▶ Exercise prompt
Work out the count of lines in the listing below that include "False". Give that count alone.

┏━━

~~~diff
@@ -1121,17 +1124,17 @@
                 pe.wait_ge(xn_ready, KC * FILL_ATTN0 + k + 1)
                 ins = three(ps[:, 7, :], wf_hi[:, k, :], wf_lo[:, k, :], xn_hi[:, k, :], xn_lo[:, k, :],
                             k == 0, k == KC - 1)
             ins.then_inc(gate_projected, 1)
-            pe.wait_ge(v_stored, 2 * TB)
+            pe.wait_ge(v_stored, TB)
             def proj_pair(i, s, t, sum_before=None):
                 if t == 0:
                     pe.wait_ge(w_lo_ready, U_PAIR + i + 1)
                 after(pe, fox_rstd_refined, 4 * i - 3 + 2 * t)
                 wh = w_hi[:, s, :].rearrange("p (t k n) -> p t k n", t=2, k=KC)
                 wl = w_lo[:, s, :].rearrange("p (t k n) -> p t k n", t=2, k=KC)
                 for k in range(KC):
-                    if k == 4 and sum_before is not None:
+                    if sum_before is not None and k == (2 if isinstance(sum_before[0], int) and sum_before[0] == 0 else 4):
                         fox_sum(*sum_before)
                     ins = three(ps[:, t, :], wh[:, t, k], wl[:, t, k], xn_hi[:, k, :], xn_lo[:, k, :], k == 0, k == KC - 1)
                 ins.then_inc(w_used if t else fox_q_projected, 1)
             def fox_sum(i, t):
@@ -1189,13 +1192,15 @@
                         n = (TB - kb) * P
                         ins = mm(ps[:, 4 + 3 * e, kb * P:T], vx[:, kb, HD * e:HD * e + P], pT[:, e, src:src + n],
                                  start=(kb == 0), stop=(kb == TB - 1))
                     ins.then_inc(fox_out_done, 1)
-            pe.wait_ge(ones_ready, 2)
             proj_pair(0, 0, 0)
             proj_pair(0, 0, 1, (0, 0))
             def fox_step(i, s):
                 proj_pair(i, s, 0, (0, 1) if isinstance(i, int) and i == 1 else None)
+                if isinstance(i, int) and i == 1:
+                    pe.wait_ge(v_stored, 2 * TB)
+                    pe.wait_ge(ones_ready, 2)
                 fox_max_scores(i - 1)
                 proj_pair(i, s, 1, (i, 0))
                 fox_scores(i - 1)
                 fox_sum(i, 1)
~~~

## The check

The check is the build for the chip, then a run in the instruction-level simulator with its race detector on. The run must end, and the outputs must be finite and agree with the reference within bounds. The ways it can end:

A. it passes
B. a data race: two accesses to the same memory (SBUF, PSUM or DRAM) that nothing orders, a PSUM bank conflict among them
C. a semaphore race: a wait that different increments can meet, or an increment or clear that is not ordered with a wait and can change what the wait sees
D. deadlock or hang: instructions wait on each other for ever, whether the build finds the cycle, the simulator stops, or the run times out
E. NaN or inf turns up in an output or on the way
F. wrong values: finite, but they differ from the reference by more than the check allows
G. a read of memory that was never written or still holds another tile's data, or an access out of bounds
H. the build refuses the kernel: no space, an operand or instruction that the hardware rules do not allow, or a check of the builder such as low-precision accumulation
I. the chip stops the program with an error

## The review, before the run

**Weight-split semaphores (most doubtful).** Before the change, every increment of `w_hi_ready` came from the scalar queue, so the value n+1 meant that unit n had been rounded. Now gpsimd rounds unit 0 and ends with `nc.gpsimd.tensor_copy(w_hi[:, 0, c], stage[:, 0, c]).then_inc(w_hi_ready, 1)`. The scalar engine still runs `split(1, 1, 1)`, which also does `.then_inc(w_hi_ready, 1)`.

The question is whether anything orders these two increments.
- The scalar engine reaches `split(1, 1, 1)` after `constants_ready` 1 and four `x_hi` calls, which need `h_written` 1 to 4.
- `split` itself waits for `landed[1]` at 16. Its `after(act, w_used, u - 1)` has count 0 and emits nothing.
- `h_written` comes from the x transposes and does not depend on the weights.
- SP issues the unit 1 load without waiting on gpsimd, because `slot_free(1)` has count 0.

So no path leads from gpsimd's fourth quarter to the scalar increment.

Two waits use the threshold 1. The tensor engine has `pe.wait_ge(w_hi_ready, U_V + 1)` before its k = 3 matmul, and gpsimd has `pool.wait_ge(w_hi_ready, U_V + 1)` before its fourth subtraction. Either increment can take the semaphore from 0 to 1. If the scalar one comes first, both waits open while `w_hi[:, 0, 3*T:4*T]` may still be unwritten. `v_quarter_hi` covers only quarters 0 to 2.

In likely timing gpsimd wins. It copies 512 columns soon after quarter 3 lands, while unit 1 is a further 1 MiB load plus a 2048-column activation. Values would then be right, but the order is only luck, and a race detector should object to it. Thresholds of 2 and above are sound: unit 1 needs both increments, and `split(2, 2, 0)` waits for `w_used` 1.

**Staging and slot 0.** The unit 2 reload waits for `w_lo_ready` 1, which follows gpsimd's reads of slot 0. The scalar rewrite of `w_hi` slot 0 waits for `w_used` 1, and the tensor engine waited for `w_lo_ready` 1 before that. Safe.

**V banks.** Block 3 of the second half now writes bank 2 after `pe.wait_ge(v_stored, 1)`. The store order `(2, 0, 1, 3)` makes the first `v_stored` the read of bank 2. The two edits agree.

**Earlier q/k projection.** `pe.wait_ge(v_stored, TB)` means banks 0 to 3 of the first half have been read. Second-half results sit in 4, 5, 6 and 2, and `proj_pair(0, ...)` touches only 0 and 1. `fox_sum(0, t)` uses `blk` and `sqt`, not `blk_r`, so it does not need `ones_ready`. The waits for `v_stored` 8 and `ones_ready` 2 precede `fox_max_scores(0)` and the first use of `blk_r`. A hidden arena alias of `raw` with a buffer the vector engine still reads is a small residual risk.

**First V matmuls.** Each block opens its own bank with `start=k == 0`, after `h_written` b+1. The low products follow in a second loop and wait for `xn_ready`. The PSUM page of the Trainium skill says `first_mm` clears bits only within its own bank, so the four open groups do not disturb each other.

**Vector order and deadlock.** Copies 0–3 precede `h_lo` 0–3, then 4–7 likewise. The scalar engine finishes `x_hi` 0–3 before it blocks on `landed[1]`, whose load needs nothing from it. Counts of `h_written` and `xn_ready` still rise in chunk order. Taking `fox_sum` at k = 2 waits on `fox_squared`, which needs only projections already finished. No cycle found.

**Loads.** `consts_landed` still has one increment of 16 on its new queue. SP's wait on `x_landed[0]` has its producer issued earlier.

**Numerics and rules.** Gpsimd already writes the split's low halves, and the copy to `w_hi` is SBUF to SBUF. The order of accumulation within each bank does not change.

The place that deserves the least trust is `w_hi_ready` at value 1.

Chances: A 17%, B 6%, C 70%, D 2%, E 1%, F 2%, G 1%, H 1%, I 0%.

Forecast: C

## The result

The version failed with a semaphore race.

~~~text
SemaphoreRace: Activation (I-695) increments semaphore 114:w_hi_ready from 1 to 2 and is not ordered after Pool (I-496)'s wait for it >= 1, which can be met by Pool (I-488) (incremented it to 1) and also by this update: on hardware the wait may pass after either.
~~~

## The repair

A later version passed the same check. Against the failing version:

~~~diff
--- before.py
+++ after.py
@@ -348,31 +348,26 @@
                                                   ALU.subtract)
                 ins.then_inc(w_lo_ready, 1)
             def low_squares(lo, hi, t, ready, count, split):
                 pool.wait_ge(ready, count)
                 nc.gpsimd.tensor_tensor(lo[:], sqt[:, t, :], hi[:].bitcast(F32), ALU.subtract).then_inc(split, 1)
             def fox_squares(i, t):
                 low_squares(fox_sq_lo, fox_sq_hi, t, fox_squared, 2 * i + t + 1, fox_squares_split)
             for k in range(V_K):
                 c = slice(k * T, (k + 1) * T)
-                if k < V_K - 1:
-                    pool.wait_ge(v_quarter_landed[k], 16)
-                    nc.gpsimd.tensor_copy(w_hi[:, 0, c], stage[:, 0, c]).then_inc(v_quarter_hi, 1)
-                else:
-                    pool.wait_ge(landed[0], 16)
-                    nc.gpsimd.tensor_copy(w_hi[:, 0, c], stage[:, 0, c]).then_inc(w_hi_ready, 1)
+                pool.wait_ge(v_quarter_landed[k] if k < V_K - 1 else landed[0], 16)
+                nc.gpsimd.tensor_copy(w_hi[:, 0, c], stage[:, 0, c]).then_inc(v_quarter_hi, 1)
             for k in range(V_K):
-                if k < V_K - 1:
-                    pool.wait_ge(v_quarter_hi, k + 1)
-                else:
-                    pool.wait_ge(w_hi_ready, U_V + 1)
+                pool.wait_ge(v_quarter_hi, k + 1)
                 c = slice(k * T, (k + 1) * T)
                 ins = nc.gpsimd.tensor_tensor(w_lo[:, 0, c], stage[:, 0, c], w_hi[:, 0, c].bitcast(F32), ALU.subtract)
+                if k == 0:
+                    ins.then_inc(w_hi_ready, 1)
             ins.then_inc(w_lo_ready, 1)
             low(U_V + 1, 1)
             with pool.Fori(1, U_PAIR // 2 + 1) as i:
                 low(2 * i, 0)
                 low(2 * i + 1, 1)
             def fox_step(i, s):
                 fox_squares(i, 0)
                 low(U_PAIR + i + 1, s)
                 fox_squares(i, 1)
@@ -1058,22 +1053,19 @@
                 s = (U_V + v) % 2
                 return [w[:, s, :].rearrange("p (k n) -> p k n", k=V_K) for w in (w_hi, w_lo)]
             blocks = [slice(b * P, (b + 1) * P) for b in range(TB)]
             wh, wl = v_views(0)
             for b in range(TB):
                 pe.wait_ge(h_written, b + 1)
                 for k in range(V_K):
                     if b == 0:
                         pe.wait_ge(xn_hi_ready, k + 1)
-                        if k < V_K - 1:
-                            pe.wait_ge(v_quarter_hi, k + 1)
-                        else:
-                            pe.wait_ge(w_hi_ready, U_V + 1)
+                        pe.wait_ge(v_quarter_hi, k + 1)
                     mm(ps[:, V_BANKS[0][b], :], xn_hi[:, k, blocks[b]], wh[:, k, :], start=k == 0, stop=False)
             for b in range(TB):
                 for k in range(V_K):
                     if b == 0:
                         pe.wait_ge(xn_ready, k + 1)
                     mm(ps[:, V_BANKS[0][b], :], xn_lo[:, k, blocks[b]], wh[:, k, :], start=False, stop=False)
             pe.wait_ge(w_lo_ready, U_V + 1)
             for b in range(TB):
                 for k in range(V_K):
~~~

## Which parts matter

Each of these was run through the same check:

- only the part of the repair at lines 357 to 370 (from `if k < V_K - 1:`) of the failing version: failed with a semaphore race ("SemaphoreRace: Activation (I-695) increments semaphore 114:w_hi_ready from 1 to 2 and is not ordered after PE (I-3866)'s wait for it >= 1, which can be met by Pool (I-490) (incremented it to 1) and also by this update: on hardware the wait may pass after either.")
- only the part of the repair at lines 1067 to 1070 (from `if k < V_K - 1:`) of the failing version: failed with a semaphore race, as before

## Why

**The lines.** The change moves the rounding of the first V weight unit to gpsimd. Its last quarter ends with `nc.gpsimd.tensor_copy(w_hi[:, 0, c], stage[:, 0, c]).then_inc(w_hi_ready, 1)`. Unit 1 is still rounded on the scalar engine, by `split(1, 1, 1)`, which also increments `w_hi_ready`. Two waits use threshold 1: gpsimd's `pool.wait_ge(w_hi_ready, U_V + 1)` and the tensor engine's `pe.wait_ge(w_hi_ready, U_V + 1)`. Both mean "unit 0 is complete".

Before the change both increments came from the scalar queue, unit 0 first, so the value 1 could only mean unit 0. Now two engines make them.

┗━━

▶ Answer for the task
2